*Task statement*:
Output the records that follow, with every character intact.

==== Supplied information ====

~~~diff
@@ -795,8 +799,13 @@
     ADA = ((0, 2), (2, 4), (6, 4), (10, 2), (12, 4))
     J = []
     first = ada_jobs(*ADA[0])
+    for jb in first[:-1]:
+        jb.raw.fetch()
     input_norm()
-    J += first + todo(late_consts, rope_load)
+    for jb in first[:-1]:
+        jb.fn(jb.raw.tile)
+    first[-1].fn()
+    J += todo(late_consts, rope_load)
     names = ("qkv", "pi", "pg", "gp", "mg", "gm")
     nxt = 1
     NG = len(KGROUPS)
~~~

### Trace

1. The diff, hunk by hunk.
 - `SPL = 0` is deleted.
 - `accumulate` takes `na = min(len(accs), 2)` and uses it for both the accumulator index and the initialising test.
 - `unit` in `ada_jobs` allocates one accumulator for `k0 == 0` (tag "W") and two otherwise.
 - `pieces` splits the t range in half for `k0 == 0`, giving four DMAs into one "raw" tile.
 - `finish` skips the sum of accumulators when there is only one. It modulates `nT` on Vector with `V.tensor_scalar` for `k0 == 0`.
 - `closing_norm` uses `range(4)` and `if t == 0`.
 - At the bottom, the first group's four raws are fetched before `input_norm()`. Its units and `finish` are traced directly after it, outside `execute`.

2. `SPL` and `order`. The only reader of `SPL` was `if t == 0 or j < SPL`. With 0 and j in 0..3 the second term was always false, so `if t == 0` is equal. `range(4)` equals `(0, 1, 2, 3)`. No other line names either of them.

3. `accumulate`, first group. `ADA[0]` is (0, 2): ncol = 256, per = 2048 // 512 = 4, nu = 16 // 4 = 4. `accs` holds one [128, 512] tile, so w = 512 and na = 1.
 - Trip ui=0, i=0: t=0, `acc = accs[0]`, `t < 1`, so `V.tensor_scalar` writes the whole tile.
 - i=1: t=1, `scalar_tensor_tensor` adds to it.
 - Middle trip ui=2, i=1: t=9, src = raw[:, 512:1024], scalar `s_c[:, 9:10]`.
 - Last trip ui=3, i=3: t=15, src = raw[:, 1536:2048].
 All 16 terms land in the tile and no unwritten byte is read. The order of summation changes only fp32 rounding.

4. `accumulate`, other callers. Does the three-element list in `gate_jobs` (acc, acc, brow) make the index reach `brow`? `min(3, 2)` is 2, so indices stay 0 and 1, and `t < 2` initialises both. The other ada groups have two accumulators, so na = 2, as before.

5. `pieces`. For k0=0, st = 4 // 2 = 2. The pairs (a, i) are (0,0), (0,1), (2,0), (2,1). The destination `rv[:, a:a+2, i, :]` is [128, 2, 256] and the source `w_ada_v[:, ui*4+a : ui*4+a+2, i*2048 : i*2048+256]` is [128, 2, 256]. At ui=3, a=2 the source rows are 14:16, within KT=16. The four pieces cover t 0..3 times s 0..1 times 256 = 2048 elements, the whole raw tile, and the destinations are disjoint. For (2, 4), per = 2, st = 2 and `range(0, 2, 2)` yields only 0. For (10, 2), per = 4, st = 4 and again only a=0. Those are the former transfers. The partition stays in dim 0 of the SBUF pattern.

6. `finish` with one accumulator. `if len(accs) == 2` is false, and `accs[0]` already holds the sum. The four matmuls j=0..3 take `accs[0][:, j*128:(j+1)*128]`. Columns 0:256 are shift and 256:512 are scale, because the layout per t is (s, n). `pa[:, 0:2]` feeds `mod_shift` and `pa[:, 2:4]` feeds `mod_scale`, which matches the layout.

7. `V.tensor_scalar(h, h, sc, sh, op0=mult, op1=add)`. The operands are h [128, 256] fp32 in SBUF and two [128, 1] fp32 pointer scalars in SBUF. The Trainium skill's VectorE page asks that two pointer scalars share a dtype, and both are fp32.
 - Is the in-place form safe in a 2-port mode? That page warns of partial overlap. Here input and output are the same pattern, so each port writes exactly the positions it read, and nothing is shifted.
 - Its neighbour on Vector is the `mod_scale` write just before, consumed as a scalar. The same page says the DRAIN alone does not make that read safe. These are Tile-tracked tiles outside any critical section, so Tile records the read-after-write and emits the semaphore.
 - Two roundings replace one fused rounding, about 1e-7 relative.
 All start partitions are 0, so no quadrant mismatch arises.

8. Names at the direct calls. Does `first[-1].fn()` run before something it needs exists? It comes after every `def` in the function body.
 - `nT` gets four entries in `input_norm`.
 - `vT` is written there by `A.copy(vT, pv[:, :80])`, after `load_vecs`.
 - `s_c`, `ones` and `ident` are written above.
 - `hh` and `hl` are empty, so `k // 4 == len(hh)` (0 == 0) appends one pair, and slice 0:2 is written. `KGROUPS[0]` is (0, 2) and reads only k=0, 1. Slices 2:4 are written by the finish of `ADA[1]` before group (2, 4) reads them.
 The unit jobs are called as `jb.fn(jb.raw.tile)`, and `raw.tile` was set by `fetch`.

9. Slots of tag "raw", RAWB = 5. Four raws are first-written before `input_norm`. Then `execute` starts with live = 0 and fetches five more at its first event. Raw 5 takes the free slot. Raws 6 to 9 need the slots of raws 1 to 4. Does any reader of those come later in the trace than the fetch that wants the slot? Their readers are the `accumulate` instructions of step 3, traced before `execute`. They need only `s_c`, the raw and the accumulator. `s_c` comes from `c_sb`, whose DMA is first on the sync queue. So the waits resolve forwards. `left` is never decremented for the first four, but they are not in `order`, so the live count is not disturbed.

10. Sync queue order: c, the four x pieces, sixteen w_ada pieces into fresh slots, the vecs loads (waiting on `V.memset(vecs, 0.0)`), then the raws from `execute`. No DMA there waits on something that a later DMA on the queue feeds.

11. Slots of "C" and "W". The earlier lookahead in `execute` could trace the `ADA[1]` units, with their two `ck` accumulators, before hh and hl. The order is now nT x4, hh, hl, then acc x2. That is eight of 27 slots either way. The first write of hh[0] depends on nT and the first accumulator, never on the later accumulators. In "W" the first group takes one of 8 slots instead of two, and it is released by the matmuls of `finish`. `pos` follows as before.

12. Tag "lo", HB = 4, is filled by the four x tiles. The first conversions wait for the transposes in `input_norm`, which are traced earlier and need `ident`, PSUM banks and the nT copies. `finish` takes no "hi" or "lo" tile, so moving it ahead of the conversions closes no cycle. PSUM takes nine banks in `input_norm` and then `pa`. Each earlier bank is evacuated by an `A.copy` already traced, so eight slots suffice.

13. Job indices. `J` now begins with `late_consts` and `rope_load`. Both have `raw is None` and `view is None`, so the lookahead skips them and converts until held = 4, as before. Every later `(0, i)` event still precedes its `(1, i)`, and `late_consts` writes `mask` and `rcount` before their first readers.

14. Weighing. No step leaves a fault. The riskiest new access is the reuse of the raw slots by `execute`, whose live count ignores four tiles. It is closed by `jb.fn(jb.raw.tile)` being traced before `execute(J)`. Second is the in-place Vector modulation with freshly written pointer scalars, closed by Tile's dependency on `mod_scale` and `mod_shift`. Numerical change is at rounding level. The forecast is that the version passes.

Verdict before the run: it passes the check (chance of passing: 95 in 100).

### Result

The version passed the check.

====

*Solved problem*:
~~~diff
@@ -795,8 +799,13 @@
     ADA = ((0, 2), (2, 4), (6, 4), (10, 2), (12, 4))
     J = []
     first = ada_jobs(*ADA[0])
+    for jb in first[:-1]:
+        jb.raw.fetch()
     input_norm()
-    J += first + todo(late_consts, rope_load)
+    for jb in first[:-1]:
+        jb.fn(jb.raw.tile)
+    first[-1].fn()
+    J += todo(late_consts, rope_load)
     names = ("qkv", "pi", "pg", "gp", "mg", "gm")
     nxt = 1
     NG = len(KGROUPS)
~~~

### Trace

1. The diff, hunk by hunk.
 - `SPL = 0` is deleted.
 - `accumulate` takes `na = min(len(accs), 2)` and uses it for both the accumulator index and the initialising test.
 - `unit` in `ada_jobs` allocates one accumulator for `k0 == 0` (tag "W") and two otherwise.
 - `pieces` splits the t range in half for `k0 == 0`, giving four DMAs into one "raw" tile.
 - `finish` skips the sum of accumulators when there is only one. It modulates `nT` on Vector with `V.tensor_scalar` for `k0 == 0`.
 - `closing_norm` uses `range(4)` and `if t == 0`.
 - At the bottom, the first group's four raws are fetched before `input_norm()`. Its units and `finish` are traced directly after it, outside `execute`.

2. `SPL` and `order`. The only reader of `SPL` was `if t == 0 or j < SPL`. With 0 and j in 0..3 the second term was always false, so `if t == 0` is equal. `range(4)` equals `(0, 1, 2, 3)`. No other line names either of them.

3. `accumulate`, first group. `ADA[0]` is (0, 2): ncol = 256, per = 2048 // 512 = 4, nu = 16 // 4 = 4. `accs` holds one [128, 512] tile, so w = 512 and na = 1.
 - Trip ui=0, i=0: t=0, `acc = accs[0]`, `t < 1`, so `V.tensor_scalar` writes the whole tile.
 - i=1: t=1, `scalar_tensor_tensor` adds to it.
 - Middle trip ui=2, i=1: t=9, src = raw[:, 512:1024], scalar `s_c[:, 9:10]`.
 - Last trip ui=3, i=3: t=15, src = raw[:, 1536:2048].
 All 16 terms land in the tile and no unwritten byte is read. The order of summation changes only fp32 rounding.

4. `accumulate`, other callers. Does the three-element list in `gate_jobs` (acc, acc, brow) make the index reach `brow`? `min(3, 2)` is 2, so indices stay 0 and 1, and `t < 2` initialises both. The other ada groups have two accumulators, so na = 2, as before.

5. `pieces`. For k0=0, st = 4 // 2 = 2. The pairs (a, i) are (0,0), (0,1), (2,0), (2,1). The destination `rv[:, a:a+2, i, :]` is [128, 2, 256] and the source `w_ada_v[:, ui*4+a : ui*4+a+2, i*2048 : i*2048+256]` is [128, 2, 256]. At ui=3, a=2 the source rows are 14:16, within KT=16. The four pieces cover t 0..3 times s 0..1 times 256 = 2048 elements, the whole raw tile, and the destinations are disjoint. For (2, 4), per = 2, st = 2 and `range(0, 2, 2)` yields only 0. For (10, 2), per = 4, st = 4 and again only a=0. Those are the former transfers. The partition stays in dim 0 of the SBUF pattern.

6. `finish` with one accumulator. `if len(accs) == 2` is false, and `accs[0]` already holds the sum. The four matmuls j=0..3 take `accs[0][:, j*128:(j+1)*128]`. Columns 0:256 are shift and 256:512 are scale, because the layout per t is (s, n). `pa[:, 0:2]` feeds `mod_shift` and `pa[:, 2:4]` feeds `mod_scale`, which matches the layout.

7. `V.tensor_scalar(h, h, sc, sh, op0=mult, op1=add)`. The operands are h [128, 256] fp32 in SBUF and two [128, 1] fp32 pointer scalars in SBUF. The Trainium skill's VectorE page asks that two pointer scalars share a dtype, and both are fp32.
 - Is the in-place form safe in a 2-port mode? That page warns of partial overlap. Here input and output are the same pattern, so each port writes exactly the positions it read, and nothing is shifted.
 - Its neighbour on Vector is the `mod_scale` write just before, consumed as a scalar. The same page says the DRAIN alone does not make that read safe. These are Tile-tracked tiles outside any critical section, so Tile records the read-after-write and emits the semaphore.
 - Two roundings replace one fused rounding, about 1e-7 relative.
 All start partitions are 0, so no quadrant mismatch arises.

8. Names at the direct calls. Does `first[-1].fn()` run before something it needs exists? It comes after every `def` in the function body.
 - `nT` gets four entries in `input_norm`.
 - `vT` is written there by `A.copy(vT, pv[:, :80])`, after `load_vecs`.
 - `s_c`, `ones` and `ident` are written above.
 - `hh` and `hl` are empty, so `k // 4 == len(hh)` (0 == 0) appends one pair, and slice 0:2 is written. `KGROUPS[0]` is (0, 2) and reads only k=0, 1. Slices 2:4 are written by the finish of `ADA[1]` before group (2, 4) reads them.
 The unit jobs are called as `jb.fn(jb.raw.tile)`, and `raw.tile` was set by `fetch`.

9. Slots of tag "raw", RAWB = 5. Four raws are first-written before `input_norm`. Then `execute` starts with live = 0 and fetches five more at its first event. Raw 5 takes the free slot. Raws 6 to 9 need the slots of raws 1 to 4. Does any reader of those come later in the trace than the fetch that wants the slot? Their readers are the `accumulate` instructions of step 3, traced before `execute`. They need only `s_c`, the raw and the accumulator. `s_c` comes from `c_sb`, whose DMA is first on the sync queue. So the waits resolve forwards. `left` is never decremented for the first four, but they are not in `order`, so the live count is not disturbed.

10. Sync queue order: c, the four x pieces, sixteen w_ada pieces into fresh slots, the vecs loads (waiting on `V.memset(vecs, 0.0)`), then the raws from `execute`. No DMA there waits on something that a later DMA on the queue feeds.

11. Slots of "C" and "W". The earlier lookahead in `execute` could trace the `ADA[1]` units, with their two `ck` accumulators, before hh and hl. The order is now nT x4, hh, hl, then acc x2. That is eight of 27 slots either way. The first write of hh[0] depends on nT and the first accumulator, never on the later accumulators. In "W" the first group takes one of 8 slots instead of two, and it is released by the matmuls of `finish`. `pos` follows as before.

12. Tag "lo", HB = 4, is filled by the four x tiles. The first conversions wait for the transposes in `input_norm`, which are traced earlier and need `ident`, PSUM banks and the nT copies. `finish` takes no "hi" or "lo" tile, so moving it ahead of the conversions closes no cycle. PSUM takes nine banks in `input_norm` and then `pa`. Each earlier bank is evacuated by an `A.copy` already traced, so eight slots suffice.

13. Job indices. `J` now begins with `late_consts` and `rope_load`. Both have `raw is None` and `view is None`, so the lookahead skips them and converts until held = 4, as before. Every later `(0, i)` event still precedes its `(1, i)`, and `late_consts` writes `mask` and `rcount` before their first readers.

14. Weighing. No step leaves a fault. The riskiest new access is the reuse of the raw slots by `execute`, whose live count ignores four tiles. It is closed by `jb.fn(jb.raw.tile)` being traced before `execute(J)`. Second is the in-place Vector modulation with freshly written pointer scalars, closed by Tile's dependency on `mod_scale` and `mod_shift`. Numerical change is at rounding level. The forecast is that the version passes.

Verdict before the run: it passes the check (chance of passing: 95 in 100).

### Result

The version passed the check.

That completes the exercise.